=== WHAT THE TASK REQUIRES ===
Tally the lines below that contain the word "bqhd", then give the tally and nothing more.

=== RECORDS FOR THIS TASK ===

····················

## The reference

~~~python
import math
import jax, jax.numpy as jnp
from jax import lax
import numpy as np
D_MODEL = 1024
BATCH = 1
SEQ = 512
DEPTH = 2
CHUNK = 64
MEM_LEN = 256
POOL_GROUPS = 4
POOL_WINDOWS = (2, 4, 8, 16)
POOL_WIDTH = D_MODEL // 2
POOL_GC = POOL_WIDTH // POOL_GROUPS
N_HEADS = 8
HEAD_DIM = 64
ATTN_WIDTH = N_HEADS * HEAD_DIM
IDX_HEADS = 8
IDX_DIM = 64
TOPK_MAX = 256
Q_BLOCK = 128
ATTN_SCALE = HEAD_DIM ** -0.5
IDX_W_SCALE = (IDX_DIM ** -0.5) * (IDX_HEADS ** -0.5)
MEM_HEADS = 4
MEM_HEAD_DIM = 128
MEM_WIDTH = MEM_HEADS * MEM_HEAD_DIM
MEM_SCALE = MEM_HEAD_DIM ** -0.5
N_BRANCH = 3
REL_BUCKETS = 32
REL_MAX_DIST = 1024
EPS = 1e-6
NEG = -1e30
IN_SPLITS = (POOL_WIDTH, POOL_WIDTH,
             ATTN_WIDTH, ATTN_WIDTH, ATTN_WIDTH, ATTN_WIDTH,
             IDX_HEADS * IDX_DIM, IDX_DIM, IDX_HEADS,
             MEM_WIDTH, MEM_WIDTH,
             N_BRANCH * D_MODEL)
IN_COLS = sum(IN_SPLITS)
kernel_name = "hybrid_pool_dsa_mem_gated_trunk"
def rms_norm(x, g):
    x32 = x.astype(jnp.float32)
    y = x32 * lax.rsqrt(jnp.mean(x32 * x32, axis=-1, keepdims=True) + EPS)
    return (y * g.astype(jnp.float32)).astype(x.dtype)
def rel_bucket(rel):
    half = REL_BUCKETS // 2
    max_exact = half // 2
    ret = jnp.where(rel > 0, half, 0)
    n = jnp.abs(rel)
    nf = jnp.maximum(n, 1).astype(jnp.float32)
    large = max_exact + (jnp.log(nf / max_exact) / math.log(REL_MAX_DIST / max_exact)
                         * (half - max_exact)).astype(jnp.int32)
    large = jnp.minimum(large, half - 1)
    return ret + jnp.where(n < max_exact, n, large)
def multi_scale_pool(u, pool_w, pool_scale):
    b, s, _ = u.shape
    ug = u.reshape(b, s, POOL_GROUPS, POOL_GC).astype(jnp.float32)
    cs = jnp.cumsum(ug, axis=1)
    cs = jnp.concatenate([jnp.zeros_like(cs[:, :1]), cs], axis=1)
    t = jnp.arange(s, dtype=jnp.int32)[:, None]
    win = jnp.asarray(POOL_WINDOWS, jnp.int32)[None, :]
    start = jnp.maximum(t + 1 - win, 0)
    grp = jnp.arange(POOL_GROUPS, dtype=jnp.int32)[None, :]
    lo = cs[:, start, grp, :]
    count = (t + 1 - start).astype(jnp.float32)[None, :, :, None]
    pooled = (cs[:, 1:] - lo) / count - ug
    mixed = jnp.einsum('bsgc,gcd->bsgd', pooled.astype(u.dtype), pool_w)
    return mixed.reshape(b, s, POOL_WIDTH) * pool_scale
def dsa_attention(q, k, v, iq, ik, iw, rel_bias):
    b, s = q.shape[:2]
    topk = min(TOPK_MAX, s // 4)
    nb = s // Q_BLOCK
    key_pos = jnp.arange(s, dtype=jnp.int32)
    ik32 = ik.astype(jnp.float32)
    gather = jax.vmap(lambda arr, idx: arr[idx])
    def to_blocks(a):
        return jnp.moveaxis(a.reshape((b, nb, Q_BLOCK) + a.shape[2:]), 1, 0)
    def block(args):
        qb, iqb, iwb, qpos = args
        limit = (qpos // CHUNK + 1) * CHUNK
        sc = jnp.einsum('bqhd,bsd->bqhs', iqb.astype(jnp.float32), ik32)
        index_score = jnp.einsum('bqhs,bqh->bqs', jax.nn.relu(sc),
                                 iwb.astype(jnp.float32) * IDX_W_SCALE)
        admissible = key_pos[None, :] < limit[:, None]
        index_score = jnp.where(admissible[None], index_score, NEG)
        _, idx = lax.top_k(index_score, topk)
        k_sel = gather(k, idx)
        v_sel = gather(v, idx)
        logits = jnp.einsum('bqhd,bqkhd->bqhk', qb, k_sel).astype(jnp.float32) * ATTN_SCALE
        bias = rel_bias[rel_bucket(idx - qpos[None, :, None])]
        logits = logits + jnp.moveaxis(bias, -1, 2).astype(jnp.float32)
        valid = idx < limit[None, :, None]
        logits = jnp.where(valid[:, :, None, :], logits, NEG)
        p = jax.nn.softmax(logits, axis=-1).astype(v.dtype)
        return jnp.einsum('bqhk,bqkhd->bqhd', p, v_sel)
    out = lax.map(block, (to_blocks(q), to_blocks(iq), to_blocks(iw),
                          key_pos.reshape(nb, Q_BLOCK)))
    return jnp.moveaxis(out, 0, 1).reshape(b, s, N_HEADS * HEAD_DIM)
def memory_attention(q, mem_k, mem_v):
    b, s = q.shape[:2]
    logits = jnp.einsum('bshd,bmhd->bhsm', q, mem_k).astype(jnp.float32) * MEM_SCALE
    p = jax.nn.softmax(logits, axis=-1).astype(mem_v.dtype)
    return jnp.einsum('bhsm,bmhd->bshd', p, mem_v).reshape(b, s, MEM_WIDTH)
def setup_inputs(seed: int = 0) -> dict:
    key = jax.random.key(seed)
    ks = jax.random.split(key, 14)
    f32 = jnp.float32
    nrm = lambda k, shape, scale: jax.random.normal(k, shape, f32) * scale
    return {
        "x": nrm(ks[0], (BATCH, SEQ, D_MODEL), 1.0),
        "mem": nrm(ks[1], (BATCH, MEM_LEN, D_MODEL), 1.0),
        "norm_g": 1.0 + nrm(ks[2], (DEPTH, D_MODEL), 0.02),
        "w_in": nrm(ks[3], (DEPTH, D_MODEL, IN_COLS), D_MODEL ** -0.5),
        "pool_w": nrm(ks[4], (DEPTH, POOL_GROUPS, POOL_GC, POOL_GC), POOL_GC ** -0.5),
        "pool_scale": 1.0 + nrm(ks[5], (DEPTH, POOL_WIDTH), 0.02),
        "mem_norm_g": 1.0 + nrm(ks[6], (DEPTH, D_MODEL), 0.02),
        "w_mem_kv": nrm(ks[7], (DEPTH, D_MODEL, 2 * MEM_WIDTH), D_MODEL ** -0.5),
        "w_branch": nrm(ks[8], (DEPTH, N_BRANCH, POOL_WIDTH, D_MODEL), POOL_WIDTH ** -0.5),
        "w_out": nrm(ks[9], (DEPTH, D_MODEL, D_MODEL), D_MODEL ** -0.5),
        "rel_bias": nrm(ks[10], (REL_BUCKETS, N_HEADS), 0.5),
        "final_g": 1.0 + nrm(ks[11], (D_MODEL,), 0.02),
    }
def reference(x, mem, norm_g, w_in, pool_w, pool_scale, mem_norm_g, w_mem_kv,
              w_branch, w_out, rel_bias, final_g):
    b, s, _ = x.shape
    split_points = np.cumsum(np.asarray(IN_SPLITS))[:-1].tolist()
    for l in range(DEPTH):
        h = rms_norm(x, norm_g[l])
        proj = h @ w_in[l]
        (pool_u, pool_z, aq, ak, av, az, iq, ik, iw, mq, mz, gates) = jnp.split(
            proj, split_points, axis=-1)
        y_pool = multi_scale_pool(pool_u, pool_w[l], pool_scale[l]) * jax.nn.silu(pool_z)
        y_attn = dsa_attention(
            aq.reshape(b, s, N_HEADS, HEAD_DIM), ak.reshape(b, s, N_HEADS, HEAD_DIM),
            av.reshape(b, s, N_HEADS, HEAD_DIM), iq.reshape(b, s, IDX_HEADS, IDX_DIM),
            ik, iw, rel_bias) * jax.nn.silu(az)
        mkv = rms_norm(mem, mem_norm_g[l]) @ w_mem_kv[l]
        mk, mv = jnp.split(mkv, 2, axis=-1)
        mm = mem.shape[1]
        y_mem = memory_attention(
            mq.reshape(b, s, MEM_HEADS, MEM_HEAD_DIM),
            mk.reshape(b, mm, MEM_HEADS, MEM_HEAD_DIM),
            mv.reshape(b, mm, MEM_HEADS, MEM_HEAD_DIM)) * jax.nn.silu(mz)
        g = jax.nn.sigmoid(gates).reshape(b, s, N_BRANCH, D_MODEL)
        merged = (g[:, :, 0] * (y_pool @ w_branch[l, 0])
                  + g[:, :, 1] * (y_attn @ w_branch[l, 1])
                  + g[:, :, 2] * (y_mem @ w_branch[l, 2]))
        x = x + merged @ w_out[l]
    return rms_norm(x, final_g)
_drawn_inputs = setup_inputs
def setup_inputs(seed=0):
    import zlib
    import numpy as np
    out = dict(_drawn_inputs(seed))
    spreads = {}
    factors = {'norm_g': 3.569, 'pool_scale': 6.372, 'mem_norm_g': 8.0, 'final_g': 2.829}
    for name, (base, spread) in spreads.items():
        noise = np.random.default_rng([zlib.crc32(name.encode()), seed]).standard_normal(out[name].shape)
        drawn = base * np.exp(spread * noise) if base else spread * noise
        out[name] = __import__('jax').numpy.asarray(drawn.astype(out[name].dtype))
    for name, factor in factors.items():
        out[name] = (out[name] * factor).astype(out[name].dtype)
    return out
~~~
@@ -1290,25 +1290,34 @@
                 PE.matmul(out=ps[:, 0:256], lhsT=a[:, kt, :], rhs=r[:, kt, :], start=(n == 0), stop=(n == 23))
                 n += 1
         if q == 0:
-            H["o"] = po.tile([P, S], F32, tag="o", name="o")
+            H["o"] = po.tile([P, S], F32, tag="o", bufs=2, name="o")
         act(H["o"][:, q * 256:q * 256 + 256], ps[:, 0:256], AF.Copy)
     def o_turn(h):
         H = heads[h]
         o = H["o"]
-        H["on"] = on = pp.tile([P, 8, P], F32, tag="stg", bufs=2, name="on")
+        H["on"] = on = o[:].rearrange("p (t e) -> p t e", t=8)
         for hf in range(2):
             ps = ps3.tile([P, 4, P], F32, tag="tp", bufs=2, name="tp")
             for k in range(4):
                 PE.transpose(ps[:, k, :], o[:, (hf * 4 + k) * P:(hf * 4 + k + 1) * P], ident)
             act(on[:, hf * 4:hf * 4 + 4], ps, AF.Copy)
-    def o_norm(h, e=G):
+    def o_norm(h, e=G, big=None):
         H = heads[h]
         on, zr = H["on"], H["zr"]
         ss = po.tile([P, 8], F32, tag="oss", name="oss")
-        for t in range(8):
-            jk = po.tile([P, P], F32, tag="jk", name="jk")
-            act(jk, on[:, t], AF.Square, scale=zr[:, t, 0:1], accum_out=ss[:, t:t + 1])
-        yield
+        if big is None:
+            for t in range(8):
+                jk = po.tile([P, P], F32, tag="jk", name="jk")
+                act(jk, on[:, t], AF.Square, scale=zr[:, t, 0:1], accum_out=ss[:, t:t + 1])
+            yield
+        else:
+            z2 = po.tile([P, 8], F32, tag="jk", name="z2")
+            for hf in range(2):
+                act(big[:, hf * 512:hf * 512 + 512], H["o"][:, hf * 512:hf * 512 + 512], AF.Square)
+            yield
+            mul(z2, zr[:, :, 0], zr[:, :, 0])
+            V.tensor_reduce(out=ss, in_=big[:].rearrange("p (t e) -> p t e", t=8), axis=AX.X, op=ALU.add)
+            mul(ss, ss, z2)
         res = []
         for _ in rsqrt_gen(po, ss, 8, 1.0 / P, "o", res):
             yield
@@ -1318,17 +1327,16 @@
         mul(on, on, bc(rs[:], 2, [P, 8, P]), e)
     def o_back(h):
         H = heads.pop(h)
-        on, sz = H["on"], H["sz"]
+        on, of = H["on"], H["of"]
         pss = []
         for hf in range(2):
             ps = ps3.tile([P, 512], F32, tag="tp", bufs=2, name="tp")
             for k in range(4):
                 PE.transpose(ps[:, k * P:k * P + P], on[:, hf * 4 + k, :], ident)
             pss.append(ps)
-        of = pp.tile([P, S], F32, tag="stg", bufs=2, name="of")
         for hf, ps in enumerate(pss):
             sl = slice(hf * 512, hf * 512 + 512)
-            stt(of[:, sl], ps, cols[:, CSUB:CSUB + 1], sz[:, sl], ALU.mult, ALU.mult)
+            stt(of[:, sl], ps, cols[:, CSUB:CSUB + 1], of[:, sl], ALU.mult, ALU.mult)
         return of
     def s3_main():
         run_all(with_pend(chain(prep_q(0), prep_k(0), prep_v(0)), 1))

····················

=== EXERCISE ANSWER ===
3